A faithful copy is needed. Set down all of the data below exactly.

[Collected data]
==============================

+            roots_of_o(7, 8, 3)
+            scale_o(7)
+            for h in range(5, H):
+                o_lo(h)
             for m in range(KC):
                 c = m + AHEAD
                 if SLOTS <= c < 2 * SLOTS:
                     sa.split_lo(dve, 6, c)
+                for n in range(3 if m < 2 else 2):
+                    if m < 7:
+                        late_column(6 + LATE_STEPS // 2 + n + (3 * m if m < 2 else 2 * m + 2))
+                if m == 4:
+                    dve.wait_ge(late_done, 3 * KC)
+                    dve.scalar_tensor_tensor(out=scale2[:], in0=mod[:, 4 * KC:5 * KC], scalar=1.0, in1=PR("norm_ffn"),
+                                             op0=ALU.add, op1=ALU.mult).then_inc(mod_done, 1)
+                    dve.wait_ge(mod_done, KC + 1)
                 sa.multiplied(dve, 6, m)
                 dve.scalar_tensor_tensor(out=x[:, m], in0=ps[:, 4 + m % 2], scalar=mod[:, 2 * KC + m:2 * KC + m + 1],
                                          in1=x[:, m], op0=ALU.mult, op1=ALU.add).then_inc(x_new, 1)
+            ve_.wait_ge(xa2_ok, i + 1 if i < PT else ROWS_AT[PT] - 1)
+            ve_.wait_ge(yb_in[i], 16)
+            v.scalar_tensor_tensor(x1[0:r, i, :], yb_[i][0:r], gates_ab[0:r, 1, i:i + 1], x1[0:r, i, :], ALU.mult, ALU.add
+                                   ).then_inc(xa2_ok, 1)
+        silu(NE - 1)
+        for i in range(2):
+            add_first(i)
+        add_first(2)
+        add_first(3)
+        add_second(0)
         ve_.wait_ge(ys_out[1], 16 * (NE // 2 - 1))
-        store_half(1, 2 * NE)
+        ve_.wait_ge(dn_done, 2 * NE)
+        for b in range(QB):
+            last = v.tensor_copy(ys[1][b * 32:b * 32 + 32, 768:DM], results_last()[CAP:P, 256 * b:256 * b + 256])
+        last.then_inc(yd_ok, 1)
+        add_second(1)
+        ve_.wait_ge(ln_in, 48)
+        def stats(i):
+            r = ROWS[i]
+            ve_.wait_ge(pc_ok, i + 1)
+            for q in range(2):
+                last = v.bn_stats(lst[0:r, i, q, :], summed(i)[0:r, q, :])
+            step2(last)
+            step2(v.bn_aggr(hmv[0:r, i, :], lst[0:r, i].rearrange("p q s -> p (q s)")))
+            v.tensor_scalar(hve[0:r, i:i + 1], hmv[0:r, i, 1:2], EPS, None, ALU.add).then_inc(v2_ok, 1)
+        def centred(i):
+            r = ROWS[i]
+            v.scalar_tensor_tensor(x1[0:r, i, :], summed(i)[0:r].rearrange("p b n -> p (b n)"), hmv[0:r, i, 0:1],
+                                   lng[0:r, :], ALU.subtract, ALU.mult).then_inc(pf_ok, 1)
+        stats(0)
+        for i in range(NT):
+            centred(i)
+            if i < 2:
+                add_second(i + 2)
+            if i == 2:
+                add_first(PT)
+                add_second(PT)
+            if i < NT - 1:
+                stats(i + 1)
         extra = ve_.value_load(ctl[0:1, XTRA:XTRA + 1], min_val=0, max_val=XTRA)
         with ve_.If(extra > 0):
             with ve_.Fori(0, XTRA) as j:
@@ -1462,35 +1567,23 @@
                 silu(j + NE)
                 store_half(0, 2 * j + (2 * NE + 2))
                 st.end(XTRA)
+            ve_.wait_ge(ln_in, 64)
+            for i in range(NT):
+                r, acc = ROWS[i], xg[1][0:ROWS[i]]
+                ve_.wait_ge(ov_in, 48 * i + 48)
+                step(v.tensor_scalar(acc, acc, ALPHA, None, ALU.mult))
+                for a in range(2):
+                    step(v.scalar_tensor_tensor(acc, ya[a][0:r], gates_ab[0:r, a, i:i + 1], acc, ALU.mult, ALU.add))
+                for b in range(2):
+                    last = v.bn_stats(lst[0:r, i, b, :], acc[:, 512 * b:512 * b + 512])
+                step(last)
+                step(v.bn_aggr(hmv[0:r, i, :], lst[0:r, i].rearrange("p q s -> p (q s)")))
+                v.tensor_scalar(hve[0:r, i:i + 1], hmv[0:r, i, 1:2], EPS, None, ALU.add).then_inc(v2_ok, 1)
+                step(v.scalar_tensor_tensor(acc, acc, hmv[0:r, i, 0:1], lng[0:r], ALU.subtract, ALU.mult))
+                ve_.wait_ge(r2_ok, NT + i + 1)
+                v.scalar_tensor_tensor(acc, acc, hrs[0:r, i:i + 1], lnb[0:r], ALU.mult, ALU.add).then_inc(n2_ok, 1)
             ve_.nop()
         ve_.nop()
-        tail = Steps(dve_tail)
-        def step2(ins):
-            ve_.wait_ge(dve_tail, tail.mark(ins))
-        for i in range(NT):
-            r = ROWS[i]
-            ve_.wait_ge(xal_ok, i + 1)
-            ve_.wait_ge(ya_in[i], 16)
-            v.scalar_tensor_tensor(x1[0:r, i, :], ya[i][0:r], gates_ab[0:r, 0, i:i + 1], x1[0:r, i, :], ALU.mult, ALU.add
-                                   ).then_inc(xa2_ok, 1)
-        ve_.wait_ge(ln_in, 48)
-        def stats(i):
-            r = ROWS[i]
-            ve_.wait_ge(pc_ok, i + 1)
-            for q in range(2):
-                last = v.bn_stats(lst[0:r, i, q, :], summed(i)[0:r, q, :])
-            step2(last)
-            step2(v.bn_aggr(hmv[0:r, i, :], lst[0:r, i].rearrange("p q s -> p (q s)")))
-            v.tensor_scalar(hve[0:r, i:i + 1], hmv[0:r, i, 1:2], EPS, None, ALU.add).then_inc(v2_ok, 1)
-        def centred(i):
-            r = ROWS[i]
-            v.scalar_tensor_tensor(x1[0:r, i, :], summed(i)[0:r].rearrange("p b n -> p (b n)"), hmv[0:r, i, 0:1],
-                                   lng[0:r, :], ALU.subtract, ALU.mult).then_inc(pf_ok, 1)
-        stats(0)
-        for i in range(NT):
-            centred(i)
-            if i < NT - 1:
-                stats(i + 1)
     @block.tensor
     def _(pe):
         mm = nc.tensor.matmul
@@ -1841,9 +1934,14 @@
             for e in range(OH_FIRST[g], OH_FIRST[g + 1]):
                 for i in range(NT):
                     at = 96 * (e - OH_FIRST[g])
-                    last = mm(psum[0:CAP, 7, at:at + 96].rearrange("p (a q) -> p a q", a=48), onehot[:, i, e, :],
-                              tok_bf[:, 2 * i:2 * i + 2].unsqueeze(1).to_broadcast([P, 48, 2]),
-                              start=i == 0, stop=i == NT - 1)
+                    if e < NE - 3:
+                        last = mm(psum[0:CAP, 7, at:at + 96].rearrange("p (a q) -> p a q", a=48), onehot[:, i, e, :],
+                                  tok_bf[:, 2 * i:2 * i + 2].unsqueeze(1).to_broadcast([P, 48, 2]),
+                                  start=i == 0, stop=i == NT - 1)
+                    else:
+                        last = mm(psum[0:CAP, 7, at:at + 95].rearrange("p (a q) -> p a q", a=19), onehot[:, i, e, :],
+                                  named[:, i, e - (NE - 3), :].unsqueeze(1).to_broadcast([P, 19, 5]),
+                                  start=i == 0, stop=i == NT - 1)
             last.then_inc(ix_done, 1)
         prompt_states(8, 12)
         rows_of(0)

==============================

→ ANSWER TO THIS EXERCISE
+            roots_of_o(7, 8, 3)
+            scale_o(7)
+            for h in range(5, H):
+                o_lo(h)
             for m in range(KC):
                 c = m + AHEAD
                 if SLOTS <= c < 2 * SLOTS:
                     sa.split_lo(dve, 6, c)
+                for n in range(3 if m < 2 else 2):
+                    if m < 7:
+                        late_column(6 + LATE_STEPS // 2 + n + (3 * m if m < 2 else 2 * m + 2))
+                if m == 4:
+                    dve.wait_ge(late_done, 3 * KC)
+                    dve.scalar_tensor_tensor(out=scale2[:], in0=mod[:, 4 * KC:5 * KC], scalar=1.0, in1=PR("norm_ffn"),
+                                             op0=ALU.add, op1=ALU.mult).then_inc(mod_done, 1)
+                    dve.wait_ge(mod_done, KC + 1)
                 sa.multiplied(dve, 6, m)
                 dve.scalar_tensor_tensor(out=x[:, m], in0=ps[:, 4 + m % 2], scalar=mod[:, 2 * KC + m:2 * KC + m + 1],
                                          in1=x[:, m], op0=ALU.mult, op1=ALU.add).then_inc(x_new, 1)
+            ve_.wait_ge(xa2_ok, i + 1 if i < PT else ROWS_AT[PT] - 1)
+            ve_.wait_ge(yb_in[i], 16)
+            v.scalar_tensor_tensor(x1[0:r, i, :], yb_[i][0:r], gates_ab[0:r, 1, i:i + 1], x1[0:r, i, :], ALU.mult, ALU.add
+                                   ).then_inc(xa2_ok, 1)
+        silu(NE - 1)
+        for i in range(2):
+            add_first(i)
+        add_first(2)
+        add_first(3)
+        add_second(0)
         ve_.wait_ge(ys_out[1], 16 * (NE // 2 - 1))
-        store_half(1, 2 * NE)
+        ve_.wait_ge(dn_done, 2 * NE)
+        for b in range(QB):
+            last = v.tensor_copy(ys[1][b * 32:b * 32 + 32, 768:DM], results_last()[CAP:P, 256 * b:256 * b + 256])
+        last.then_inc(yd_ok, 1)
+        add_second(1)
+        ve_.wait_ge(ln_in, 48)
+        def stats(i):
+            r = ROWS[i]
+            ve_.wait_ge(pc_ok, i + 1)
+            for q in range(2):
+                last = v.bn_stats(lst[0:r, i, q, :], summed(i)[0:r, q, :])
+            step2(last)
+            step2(v.bn_aggr(hmv[0:r, i, :], lst[0:r, i].rearrange("p q s -> p (q s)")))
+            v.tensor_scalar(hve[0:r, i:i + 1], hmv[0:r, i, 1:2], EPS, None, ALU.add).then_inc(v2_ok, 1)
+        def centred(i):
+            r = ROWS[i]
+            v.scalar_tensor_tensor(x1[0:r, i, :], summed(i)[0:r].rearrange("p b n -> p (b n)"), hmv[0:r, i, 0:1],
+                                   lng[0:r, :], ALU.subtract, ALU.mult).then_inc(pf_ok, 1)
+        stats(0)
+        for i in range(NT):
+            centred(i)
+            if i < 2:
+                add_second(i + 2)
+            if i == 2:
+                add_first(PT)
+                add_second(PT)
+            if i < NT - 1:
+                stats(i + 1)
         extra = ve_.value_load(ctl[0:1, XTRA:XTRA + 1], min_val=0, max_val=XTRA)
         with ve_.If(extra > 0):
             with ve_.Fori(0, XTRA) as j:
@@ -1462,35 +1567,23 @@
                 silu(j + NE)
                 store_half(0, 2 * j + (2 * NE + 2))
                 st.end(XTRA)
+            ve_.wait_ge(ln_in, 64)
+            for i in range(NT):
+                r, acc = ROWS[i], xg[1][0:ROWS[i]]
+                ve_.wait_ge(ov_in, 48 * i + 48)
+                step(v.tensor_scalar(acc, acc, ALPHA, None, ALU.mult))
+                for a in range(2):
+                    step(v.scalar_tensor_tensor(acc, ya[a][0:r], gates_ab[0:r, a, i:i + 1], acc, ALU.mult, ALU.add))
+                for b in range(2):
+                    last = v.bn_stats(lst[0:r, i, b, :], acc[:, 512 * b:512 * b + 512])
+                step(last)
+                step(v.bn_aggr(hmv[0:r, i, :], lst[0:r, i].rearrange("p q s -> p (q s)")))
+                v.tensor_scalar(hve[0:r, i:i + 1], hmv[0:r, i, 1:2], EPS, None, ALU.add).then_inc(v2_ok, 1)
+                step(v.scalar_tensor_tensor(acc, acc, hmv[0:r, i, 0:1], lng[0:r], ALU.subtract, ALU.mult))
+                ve_.wait_ge(r2_ok, NT + i + 1)
+                v.scalar_tensor_tensor(acc, acc, hrs[0:r, i:i + 1], lnb[0:r], ALU.mult, ALU.add).then_inc(n2_ok, 1)
             ve_.nop()
         ve_.nop()
-        tail = Steps(dve_tail)
-        def step2(ins):
-            ve_.wait_ge(dve_tail, tail.mark(ins))
-        for i in range(NT):
-            r = ROWS[i]
-            ve_.wait_ge(xal_ok, i + 1)
-            ve_.wait_ge(ya_in[i], 16)
-            v.scalar_tensor_tensor(x1[0:r, i, :], ya[i][0:r], gates_ab[0:r, 0, i:i + 1], x1[0:r, i, :], ALU.mult, ALU.add
-                                   ).then_inc(xa2_ok, 1)
-        ve_.wait_ge(ln_in, 48)
-        def stats(i):
-            r = ROWS[i]
-            ve_.wait_ge(pc_ok, i + 1)
-            for q in range(2):
-                last = v.bn_stats(lst[0:r, i, q, :], summed(i)[0:r, q, :])
-            step2(last)
-            step2(v.bn_aggr(hmv[0:r, i, :], lst[0:r, i].rearrange("p q s -> p (q s)")))
-            v.tensor_scalar(hve[0:r, i:i + 1], hmv[0:r, i, 1:2], EPS, None, ALU.add).then_inc(v2_ok, 1)
-        def centred(i):
-            r = ROWS[i]
-            v.scalar_tensor_tensor(x1[0:r, i, :], summed(i)[0:r].rearrange("p b n -> p (b n)"), hmv[0:r, i, 0:1],
-                                   lng[0:r, :], ALU.subtract, ALU.mult).then_inc(pf_ok, 1)
-        stats(0)
-        for i in range(NT):
-            centred(i)
-            if i < NT - 1:
-                stats(i + 1)
     @block.tensor
     def _(pe):
         mm = nc.tensor.matmul
@@ -1841,9 +1934,14 @@
             for e in range(OH_FIRST[g], OH_FIRST[g + 1]):
                 for i in range(NT):
                     at = 96 * (e - OH_FIRST[g])
-                    last = mm(psum[0:CAP, 7, at:at + 96].rearrange("p (a q) -> p a q", a=48), onehot[:, i, e, :],
-                              tok_bf[:, 2 * i:2 * i + 2].unsqueeze(1).to_broadcast([P, 48, 2]),
-                              start=i == 0, stop=i == NT - 1)
+                    if e < NE - 3:
+                        last = mm(psum[0:CAP, 7, at:at + 96].rearrange("p (a q) -> p a q", a=48), onehot[:, i, e, :],
+                                  tok_bf[:, 2 * i:2 * i + 2].unsqueeze(1).to_broadcast([P, 48, 2]),
+                                  start=i == 0, stop=i == NT - 1)
+                    else:
+                        last = mm(psum[0:CAP, 7, at:at + 95].rearrange("p (a q) -> p a q", a=19), onehot[:, i, e, :],
+                                  named[:, i, e - (NE - 3), :].unsqueeze(1).to_broadcast([P, 19, 5]),
+                                  start=i == 0, stop=i == NT - 1)
             last.then_inc(ix_done, 1)
         prompt_states(8, 12)
         rows_of(0)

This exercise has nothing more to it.